**How to complete this task:**
Which lines of the entries below contain the string "page"? Copy each one.

**Records to use:**
####################

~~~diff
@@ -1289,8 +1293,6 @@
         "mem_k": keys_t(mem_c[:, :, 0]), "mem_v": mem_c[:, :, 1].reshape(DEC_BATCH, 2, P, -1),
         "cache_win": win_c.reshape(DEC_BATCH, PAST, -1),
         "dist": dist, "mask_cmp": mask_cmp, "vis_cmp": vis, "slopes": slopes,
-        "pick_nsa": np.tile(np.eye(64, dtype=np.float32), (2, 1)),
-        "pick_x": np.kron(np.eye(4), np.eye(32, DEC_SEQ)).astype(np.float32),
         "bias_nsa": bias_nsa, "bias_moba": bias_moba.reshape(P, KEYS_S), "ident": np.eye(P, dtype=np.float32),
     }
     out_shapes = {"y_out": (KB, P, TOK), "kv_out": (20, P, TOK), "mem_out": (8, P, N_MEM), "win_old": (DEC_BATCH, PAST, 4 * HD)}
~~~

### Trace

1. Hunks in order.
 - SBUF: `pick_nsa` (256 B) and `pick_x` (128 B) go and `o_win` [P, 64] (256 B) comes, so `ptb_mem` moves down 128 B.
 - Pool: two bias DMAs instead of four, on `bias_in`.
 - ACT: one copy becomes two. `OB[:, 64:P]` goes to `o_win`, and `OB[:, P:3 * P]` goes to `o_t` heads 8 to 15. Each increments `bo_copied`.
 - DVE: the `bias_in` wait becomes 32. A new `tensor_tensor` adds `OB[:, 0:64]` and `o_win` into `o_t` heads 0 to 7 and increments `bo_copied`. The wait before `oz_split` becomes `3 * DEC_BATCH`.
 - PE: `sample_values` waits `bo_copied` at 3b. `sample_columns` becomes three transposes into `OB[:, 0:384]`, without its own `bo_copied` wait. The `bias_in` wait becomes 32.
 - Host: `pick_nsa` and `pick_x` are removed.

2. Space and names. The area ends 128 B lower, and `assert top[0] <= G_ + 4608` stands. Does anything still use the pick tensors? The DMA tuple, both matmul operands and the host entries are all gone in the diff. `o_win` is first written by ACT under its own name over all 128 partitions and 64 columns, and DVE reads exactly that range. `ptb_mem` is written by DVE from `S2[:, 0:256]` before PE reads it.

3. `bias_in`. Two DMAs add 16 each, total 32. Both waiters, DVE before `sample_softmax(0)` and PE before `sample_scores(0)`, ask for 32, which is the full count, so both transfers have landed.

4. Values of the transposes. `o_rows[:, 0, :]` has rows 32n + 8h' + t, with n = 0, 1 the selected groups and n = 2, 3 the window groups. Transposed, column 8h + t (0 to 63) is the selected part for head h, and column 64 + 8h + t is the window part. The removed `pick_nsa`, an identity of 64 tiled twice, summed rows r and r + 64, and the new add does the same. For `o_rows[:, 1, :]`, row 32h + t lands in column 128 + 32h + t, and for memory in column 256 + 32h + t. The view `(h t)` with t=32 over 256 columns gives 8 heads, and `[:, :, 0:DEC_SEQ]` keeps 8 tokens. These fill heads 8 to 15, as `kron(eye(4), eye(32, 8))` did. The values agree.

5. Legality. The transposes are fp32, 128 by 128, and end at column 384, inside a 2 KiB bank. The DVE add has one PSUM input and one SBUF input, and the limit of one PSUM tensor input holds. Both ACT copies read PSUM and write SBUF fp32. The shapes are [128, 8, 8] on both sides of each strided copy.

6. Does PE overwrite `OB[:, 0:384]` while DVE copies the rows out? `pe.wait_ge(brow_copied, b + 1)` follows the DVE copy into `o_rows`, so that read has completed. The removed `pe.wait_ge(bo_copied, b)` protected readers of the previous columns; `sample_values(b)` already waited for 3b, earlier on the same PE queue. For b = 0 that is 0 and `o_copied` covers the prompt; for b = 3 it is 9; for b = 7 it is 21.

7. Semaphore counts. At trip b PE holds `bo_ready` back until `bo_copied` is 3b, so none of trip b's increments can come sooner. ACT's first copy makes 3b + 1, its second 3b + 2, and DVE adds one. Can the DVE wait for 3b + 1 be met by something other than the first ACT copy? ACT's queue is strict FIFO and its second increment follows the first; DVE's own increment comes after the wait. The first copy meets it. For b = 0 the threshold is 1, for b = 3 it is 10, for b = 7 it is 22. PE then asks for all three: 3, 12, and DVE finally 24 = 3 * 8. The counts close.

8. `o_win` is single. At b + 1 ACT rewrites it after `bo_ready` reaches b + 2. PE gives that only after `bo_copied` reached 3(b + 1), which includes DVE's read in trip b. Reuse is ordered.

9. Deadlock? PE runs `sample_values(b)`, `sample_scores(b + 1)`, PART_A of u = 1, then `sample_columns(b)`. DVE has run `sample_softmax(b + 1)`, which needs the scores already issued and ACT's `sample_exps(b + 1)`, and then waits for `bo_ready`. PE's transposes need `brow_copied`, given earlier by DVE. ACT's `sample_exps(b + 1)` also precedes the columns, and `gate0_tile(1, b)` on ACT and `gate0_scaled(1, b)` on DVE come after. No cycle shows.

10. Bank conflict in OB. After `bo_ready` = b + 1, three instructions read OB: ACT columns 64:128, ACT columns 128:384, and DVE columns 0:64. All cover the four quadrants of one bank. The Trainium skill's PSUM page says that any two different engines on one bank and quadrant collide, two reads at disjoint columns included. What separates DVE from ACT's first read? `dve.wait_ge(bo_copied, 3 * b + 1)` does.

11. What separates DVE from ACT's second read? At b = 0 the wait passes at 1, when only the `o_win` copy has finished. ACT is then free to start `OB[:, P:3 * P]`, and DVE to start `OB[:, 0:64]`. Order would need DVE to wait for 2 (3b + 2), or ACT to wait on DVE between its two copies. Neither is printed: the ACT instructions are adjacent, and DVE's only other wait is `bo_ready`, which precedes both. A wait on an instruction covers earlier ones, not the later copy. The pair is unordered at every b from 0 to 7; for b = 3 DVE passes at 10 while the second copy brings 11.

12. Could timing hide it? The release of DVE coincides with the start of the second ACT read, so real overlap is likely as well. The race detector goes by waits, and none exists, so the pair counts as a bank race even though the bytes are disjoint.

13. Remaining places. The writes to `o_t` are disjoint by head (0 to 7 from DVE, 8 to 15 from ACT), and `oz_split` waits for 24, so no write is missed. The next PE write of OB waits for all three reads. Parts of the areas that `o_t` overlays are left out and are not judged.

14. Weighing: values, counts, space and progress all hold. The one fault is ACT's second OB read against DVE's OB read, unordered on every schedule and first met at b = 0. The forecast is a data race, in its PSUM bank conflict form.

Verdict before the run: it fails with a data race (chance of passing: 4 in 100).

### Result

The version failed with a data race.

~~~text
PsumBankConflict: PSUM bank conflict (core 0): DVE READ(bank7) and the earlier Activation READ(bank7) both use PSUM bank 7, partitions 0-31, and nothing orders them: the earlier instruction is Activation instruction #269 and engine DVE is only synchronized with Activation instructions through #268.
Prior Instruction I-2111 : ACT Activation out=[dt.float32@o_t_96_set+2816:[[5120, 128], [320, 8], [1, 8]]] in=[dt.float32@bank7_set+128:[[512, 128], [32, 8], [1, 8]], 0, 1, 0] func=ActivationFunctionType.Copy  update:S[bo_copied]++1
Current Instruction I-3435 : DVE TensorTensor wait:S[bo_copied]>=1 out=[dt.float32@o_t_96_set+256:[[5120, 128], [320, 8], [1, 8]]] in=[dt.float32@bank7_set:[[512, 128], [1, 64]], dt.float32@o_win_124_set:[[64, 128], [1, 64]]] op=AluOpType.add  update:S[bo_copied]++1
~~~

####################

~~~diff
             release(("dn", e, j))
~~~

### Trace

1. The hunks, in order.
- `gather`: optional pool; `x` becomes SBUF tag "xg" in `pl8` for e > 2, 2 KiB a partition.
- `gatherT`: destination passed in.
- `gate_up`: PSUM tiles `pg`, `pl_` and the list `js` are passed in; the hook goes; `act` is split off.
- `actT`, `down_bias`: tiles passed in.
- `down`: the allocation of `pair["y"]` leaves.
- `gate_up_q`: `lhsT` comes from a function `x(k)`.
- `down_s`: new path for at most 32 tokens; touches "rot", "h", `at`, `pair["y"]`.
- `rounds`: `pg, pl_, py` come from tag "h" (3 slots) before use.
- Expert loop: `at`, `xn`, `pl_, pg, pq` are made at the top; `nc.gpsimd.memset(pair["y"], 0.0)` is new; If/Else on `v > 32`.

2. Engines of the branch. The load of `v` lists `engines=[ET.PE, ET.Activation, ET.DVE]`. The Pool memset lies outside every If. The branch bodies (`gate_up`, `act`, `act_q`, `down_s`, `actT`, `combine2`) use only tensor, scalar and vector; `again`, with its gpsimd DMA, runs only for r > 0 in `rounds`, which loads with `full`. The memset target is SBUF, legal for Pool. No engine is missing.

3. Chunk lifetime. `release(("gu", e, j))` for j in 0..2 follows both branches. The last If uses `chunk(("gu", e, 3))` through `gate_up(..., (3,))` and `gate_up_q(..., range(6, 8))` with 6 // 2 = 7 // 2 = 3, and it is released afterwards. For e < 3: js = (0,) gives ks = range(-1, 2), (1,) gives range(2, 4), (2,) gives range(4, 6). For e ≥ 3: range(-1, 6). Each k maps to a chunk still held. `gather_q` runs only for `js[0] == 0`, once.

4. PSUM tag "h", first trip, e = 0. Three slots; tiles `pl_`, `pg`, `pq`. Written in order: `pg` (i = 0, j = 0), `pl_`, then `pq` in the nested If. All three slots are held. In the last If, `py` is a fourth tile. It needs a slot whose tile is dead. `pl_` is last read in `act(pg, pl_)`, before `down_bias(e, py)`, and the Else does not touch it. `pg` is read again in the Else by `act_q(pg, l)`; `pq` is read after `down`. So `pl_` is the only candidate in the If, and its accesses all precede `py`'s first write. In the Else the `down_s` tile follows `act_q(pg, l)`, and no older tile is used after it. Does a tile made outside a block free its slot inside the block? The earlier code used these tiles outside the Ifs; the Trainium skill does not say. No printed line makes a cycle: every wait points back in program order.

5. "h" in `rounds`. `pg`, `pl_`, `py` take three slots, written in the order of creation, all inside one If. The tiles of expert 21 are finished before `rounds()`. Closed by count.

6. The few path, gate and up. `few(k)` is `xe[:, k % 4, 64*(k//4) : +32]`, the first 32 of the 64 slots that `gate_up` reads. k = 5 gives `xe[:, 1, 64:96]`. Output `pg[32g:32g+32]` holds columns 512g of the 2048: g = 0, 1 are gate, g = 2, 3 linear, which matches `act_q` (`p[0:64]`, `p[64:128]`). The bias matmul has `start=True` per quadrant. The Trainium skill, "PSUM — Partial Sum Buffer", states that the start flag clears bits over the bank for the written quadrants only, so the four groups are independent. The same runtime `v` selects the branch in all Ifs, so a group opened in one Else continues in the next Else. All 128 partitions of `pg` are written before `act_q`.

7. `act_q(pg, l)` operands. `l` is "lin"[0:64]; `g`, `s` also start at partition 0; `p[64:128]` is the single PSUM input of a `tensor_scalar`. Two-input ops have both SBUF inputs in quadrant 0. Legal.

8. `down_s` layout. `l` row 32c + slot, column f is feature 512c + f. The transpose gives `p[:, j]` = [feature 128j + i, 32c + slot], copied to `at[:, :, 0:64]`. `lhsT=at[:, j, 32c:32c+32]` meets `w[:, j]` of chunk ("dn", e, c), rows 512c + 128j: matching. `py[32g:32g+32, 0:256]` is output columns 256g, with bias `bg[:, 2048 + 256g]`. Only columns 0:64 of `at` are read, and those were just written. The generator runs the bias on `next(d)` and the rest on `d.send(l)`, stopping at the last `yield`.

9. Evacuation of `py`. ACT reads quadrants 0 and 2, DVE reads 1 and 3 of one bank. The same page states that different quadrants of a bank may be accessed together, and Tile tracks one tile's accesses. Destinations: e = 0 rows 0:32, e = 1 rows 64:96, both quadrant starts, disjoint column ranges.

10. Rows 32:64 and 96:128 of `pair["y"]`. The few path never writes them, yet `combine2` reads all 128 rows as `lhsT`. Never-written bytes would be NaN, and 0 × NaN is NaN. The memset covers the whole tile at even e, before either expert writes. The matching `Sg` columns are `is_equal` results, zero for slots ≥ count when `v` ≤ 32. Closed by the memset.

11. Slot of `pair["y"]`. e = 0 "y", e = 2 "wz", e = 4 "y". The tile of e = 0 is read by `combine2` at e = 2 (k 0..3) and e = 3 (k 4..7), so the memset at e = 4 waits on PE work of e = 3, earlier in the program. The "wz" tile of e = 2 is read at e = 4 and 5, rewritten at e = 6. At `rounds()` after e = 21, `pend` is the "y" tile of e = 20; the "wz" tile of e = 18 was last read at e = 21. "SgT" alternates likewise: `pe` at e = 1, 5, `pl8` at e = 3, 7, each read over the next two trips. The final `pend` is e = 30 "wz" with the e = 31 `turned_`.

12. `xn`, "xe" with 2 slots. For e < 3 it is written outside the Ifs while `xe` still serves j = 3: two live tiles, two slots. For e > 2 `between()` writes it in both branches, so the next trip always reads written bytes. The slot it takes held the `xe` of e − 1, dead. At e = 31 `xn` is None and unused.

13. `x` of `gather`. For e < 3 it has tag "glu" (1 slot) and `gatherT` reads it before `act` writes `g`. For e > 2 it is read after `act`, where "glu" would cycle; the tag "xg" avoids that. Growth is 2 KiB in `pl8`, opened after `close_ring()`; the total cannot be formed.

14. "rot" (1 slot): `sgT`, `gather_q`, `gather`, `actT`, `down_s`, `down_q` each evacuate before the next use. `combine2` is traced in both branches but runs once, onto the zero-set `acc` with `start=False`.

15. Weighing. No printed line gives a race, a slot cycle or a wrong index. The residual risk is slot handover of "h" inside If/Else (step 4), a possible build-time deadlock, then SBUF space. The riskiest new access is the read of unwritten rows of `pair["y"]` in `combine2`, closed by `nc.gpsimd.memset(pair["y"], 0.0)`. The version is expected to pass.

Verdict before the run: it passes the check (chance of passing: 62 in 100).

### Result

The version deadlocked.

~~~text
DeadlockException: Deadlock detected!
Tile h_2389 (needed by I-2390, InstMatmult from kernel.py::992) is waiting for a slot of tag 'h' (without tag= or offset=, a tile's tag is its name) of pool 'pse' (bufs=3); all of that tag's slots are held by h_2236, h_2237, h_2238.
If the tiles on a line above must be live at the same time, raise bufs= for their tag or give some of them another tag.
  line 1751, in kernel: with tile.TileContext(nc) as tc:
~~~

####################

**Worked solution:**
10. Bank conflict in OB. After `bo_ready` = b + 1, three instructions read OB: ACT columns 64:128, ACT columns 128:384, and DVE columns 0:64. All cover the four quadrants of one bank. The Trainium skill's PSUM page says that any two different engines on one bank and quadrant collide, two reads at disjoint columns included. What separates DVE from ACT's first read? `dve.wait_ge(bo_copied, 3 * b + 1)` does.
9. Evacuation of `py`. ACT reads quadrants 0 and 2, DVE reads 1 and 3 of one bank. The same page states that different quadrants of a bank may be accessed together, and Tile tracks one tile's accesses. Destinations: e = 0 rows 0:32, e = 1 rows 64:96, both quadrant starts, disjoint column ranges.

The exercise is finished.